_EXERCISE INPUT_
▽

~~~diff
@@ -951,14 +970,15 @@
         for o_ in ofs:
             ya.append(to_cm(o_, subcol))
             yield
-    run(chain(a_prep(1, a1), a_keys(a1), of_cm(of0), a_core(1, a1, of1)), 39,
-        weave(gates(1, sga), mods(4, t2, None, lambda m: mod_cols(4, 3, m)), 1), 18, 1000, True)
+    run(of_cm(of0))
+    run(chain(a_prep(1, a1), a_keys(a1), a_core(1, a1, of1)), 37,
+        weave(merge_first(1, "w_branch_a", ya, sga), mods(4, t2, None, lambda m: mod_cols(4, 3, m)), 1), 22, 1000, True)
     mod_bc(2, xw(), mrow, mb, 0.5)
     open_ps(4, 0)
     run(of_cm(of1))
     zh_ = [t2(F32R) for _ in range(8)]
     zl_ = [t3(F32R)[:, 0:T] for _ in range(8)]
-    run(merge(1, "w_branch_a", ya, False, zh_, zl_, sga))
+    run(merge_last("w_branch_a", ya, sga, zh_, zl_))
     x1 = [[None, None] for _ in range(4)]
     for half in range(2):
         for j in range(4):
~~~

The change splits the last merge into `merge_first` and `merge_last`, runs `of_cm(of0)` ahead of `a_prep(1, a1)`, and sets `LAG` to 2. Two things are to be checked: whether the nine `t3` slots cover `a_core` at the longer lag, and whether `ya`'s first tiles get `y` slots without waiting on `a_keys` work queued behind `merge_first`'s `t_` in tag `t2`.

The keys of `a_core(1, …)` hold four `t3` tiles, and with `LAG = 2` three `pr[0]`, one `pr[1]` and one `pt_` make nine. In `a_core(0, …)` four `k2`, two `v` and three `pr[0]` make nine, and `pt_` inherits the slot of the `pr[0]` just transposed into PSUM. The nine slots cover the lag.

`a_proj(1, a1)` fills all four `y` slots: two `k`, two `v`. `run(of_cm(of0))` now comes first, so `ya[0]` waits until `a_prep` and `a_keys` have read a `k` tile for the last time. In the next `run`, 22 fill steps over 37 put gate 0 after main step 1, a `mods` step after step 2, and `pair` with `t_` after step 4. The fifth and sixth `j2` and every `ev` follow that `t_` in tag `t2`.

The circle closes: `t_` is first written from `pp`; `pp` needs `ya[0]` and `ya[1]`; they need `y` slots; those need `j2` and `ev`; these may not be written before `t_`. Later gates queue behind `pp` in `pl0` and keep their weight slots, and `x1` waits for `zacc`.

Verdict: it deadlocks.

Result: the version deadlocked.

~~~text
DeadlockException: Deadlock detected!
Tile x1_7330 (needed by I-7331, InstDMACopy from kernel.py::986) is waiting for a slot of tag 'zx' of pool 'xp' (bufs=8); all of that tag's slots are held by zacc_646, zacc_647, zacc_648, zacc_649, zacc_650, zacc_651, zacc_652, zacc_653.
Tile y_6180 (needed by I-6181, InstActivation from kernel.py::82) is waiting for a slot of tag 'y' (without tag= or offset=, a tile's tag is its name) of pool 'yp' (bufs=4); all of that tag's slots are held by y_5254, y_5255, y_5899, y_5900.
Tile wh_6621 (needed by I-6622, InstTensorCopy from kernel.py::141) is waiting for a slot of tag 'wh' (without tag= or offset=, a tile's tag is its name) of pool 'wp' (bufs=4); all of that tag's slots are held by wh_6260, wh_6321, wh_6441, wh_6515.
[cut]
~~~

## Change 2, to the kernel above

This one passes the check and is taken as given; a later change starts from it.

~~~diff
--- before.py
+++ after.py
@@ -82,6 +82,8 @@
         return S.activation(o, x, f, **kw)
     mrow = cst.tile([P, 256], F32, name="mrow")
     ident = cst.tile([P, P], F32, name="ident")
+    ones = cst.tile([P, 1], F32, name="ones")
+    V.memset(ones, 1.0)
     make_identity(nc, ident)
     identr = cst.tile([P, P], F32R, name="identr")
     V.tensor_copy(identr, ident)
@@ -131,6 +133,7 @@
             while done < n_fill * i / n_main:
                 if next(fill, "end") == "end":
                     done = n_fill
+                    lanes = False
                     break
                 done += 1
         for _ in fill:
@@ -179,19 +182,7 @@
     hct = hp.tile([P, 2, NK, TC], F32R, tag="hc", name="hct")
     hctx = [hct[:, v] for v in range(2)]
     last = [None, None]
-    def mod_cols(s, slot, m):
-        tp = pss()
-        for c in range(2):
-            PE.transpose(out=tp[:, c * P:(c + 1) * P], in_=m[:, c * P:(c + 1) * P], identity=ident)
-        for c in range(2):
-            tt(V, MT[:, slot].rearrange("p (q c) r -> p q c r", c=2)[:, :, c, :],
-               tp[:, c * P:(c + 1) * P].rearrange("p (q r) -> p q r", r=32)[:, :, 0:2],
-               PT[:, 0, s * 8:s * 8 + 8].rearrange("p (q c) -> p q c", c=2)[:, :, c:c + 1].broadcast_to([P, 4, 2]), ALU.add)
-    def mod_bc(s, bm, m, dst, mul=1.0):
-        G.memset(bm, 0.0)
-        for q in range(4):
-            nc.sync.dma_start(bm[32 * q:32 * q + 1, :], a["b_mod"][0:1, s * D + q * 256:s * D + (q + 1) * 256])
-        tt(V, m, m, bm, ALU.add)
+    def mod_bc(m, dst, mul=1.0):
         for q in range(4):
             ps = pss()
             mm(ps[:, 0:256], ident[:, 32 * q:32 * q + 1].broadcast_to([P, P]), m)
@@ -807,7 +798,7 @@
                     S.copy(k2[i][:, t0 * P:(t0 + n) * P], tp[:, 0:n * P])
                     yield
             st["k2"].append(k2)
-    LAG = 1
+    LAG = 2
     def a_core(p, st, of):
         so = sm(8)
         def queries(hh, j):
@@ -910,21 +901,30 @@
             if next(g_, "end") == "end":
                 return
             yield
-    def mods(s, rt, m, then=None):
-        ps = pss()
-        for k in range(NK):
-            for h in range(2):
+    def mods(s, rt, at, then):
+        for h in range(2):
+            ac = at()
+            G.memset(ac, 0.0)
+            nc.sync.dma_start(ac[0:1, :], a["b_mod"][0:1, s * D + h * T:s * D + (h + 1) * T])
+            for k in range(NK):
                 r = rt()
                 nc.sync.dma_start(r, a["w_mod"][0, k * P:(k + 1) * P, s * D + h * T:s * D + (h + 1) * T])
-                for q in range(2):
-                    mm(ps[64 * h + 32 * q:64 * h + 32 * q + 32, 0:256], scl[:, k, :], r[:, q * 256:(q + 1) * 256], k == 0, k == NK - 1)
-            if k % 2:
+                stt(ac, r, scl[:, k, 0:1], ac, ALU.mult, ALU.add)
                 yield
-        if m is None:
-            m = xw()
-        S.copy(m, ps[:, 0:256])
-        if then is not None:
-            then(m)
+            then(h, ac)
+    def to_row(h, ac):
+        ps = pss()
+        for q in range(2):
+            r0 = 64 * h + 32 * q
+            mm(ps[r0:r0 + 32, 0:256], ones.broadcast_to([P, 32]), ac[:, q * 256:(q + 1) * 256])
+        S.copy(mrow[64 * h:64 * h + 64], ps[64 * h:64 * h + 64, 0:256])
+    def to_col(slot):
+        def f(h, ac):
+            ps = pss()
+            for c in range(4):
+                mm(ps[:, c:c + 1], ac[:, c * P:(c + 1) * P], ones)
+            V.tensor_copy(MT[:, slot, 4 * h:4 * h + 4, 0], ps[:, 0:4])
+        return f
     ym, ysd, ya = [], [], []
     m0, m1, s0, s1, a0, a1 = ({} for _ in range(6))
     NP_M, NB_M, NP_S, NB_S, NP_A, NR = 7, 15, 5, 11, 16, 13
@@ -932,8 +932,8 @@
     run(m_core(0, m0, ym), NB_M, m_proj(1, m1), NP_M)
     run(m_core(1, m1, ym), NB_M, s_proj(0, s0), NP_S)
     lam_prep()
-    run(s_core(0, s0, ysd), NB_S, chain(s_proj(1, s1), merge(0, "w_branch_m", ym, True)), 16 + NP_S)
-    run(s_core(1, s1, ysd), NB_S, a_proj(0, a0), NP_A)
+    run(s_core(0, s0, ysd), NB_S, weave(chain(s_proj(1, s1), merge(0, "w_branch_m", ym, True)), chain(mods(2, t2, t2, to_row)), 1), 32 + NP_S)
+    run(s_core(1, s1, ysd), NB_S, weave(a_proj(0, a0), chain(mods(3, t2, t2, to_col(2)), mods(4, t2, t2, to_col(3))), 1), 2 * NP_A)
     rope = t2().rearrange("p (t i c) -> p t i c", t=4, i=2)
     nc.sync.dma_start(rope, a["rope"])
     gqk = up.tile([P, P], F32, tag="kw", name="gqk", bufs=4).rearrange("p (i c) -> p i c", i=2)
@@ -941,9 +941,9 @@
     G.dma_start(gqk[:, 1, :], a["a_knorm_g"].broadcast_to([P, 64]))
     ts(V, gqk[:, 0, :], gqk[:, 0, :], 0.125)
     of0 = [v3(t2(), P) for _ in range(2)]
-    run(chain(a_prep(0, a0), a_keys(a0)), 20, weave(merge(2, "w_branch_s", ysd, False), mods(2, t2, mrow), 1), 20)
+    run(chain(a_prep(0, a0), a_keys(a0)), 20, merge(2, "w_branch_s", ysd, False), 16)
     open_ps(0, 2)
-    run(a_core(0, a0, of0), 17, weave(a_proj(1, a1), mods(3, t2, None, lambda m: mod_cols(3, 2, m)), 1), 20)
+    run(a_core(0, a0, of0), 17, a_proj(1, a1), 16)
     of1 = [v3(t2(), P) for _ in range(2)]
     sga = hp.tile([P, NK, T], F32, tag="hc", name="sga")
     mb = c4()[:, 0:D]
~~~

△
▽

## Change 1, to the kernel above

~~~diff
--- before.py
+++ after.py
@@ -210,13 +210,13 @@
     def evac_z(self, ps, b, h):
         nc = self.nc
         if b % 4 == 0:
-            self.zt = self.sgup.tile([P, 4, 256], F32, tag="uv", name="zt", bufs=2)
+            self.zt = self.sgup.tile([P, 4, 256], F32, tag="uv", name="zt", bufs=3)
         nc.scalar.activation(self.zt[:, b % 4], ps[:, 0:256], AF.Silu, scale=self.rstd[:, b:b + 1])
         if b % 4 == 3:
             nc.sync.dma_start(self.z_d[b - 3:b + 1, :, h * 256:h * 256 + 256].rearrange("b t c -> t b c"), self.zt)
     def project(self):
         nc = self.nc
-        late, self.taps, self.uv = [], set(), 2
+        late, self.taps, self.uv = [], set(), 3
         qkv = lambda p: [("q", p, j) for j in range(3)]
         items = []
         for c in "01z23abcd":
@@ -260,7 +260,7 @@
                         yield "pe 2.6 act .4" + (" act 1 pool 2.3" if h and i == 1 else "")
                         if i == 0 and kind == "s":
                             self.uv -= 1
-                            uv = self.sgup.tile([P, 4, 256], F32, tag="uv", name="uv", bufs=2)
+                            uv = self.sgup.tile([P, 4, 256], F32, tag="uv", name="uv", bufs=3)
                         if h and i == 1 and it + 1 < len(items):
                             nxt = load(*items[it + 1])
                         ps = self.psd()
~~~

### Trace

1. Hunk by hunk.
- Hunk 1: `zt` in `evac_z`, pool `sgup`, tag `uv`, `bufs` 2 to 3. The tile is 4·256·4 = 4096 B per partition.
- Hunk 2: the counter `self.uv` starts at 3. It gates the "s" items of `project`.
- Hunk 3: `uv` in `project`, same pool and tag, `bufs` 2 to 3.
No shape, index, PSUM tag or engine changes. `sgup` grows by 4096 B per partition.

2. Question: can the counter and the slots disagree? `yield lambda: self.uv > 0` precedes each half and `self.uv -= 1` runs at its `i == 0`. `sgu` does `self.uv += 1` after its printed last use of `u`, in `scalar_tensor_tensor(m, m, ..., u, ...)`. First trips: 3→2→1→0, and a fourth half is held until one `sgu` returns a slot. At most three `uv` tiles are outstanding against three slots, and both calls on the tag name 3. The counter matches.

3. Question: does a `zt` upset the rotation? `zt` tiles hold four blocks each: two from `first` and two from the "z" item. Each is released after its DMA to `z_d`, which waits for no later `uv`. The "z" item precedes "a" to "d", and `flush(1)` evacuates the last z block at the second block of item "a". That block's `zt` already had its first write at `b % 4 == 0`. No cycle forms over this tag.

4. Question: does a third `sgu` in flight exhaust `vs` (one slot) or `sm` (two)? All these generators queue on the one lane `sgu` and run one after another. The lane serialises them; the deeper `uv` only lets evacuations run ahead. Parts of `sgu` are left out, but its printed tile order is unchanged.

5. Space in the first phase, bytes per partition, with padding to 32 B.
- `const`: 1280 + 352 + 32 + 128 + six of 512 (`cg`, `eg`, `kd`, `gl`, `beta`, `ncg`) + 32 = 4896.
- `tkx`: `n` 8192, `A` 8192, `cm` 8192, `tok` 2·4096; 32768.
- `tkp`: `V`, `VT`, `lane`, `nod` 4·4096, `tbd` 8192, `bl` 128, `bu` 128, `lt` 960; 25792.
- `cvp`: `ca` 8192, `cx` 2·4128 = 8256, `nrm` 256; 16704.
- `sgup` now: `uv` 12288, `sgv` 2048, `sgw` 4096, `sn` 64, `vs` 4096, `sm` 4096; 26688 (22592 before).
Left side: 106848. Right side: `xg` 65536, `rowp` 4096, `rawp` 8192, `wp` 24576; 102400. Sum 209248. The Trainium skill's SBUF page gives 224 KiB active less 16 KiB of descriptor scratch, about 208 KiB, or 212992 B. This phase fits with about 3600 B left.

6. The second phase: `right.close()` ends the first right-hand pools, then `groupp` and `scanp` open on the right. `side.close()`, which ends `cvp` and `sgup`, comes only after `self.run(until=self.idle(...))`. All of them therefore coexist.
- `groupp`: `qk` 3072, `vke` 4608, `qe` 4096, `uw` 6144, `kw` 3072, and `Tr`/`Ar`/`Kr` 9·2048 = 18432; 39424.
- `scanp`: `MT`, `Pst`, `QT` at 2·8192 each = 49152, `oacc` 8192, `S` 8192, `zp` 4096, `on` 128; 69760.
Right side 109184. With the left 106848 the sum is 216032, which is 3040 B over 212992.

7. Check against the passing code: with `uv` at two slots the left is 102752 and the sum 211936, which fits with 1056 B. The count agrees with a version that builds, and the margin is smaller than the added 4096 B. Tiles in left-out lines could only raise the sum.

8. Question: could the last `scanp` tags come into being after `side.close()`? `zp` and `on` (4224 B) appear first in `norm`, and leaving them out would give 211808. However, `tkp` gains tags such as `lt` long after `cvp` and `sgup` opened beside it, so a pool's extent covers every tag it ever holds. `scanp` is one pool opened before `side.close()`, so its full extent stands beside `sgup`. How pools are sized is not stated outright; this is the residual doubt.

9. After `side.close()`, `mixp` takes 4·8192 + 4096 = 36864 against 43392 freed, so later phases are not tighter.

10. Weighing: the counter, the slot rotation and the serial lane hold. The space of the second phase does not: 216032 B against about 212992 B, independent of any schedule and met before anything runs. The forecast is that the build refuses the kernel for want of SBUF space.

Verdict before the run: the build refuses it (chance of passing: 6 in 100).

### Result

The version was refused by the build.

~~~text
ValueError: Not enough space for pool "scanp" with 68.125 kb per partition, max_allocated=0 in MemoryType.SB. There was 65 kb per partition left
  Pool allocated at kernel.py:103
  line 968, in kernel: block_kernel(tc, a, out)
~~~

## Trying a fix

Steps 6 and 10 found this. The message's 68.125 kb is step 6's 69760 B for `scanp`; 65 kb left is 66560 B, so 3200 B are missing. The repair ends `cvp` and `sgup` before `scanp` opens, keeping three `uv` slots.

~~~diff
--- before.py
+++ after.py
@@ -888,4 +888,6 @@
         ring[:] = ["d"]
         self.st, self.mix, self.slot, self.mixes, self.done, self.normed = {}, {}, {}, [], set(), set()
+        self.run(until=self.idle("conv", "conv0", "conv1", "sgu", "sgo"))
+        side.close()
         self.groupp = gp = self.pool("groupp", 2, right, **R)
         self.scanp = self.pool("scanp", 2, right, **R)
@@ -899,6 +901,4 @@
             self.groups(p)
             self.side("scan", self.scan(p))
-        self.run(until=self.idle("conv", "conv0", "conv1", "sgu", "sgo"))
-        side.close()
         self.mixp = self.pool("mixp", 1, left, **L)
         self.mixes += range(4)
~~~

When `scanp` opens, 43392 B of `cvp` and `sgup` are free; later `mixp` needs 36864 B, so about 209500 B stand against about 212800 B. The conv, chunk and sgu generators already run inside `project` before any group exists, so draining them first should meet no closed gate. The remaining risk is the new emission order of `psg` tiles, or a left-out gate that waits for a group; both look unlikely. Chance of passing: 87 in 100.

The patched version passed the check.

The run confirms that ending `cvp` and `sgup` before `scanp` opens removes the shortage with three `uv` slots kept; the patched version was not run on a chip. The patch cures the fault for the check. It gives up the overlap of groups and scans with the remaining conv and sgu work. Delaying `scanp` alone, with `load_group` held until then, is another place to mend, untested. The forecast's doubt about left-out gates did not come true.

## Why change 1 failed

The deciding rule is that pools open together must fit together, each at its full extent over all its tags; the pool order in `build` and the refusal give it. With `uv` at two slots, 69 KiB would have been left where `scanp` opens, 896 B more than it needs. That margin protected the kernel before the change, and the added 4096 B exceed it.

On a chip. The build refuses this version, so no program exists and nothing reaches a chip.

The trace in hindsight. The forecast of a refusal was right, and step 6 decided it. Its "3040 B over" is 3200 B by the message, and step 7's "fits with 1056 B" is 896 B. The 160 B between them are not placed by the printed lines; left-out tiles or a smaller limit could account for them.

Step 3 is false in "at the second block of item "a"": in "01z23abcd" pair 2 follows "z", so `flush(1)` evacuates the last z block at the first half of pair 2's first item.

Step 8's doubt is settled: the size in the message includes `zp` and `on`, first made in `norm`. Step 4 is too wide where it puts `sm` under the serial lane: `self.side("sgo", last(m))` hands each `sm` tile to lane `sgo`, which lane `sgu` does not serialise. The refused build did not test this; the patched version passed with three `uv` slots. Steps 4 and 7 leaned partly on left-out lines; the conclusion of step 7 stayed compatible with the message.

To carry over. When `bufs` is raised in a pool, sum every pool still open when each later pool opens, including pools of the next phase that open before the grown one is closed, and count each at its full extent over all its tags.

△
▽

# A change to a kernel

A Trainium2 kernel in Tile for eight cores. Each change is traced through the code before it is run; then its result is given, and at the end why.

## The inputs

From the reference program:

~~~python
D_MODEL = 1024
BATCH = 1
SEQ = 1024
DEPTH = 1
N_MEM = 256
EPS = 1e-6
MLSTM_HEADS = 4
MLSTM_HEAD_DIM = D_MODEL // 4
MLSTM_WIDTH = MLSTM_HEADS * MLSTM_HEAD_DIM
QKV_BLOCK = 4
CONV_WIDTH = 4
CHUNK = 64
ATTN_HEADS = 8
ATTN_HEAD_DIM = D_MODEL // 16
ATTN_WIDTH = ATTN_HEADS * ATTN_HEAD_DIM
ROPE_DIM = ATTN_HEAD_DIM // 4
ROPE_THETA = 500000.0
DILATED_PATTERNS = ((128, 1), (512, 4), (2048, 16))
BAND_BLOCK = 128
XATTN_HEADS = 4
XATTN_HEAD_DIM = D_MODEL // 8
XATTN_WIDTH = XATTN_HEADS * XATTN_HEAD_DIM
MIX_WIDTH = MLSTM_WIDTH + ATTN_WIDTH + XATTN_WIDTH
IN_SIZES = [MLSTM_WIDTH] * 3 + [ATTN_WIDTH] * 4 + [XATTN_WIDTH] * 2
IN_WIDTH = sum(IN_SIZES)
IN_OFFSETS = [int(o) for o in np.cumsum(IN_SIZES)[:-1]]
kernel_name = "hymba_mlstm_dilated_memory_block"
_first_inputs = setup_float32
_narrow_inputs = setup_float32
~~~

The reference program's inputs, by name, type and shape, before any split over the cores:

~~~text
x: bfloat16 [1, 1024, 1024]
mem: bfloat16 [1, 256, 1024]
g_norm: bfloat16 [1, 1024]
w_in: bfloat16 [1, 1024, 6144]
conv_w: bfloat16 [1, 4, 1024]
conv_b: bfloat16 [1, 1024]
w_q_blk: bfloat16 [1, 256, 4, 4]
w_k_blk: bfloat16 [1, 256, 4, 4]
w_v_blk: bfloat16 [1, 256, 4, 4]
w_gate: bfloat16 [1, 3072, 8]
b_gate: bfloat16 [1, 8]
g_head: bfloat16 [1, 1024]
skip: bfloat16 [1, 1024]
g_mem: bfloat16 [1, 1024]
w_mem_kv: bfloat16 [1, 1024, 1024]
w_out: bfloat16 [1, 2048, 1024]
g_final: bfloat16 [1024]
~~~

△

_PROBLEM_
Go through the records and copy each line with "waiting" in it.

_EXERCISE RESULT_
The change splits the last merge into `merge_first` and `merge_last`, runs `of_cm(of0)` ahead of `a_prep(1, a1)`, and sets `LAG` to 2. Two things are to be checked: whether the nine `t3` slots cover `a_core` at the longer lag, and whether `ya`'s first tiles get `y` slots without waiting on `a_keys` work queued behind `merge_first`'s `t_` in tag `t2`.
Tile x1_7330 (needed by I-7331, InstDMACopy from kernel.py::986) is waiting for a slot of tag 'zx' of pool 'xp' (bufs=8); all of that tag's slots are held by zacc_646, zacc_647, zacc_648, zacc_649, zacc_650, zacc_651, zacc_652, zacc_653.
Tile y_6180 (needed by I-6181, InstActivation from kernel.py::82) is waiting for a slot of tag 'y' (without tag= or offset=, a tile's tag is its name) of pool 'yp' (bufs=4); all of that tag's slots are held by y_5254, y_5255, y_5899, y_5900.
Tile wh_6621 (needed by I-6622, InstTensorCopy from kernel.py::141) is waiting for a slot of tag 'wh' (without tag= or offset=, a tile's tag is its name) of pool 'wp' (bufs=4); all of that tag's slots are held by wh_6260, wh_6321, wh_6441, wh_6515.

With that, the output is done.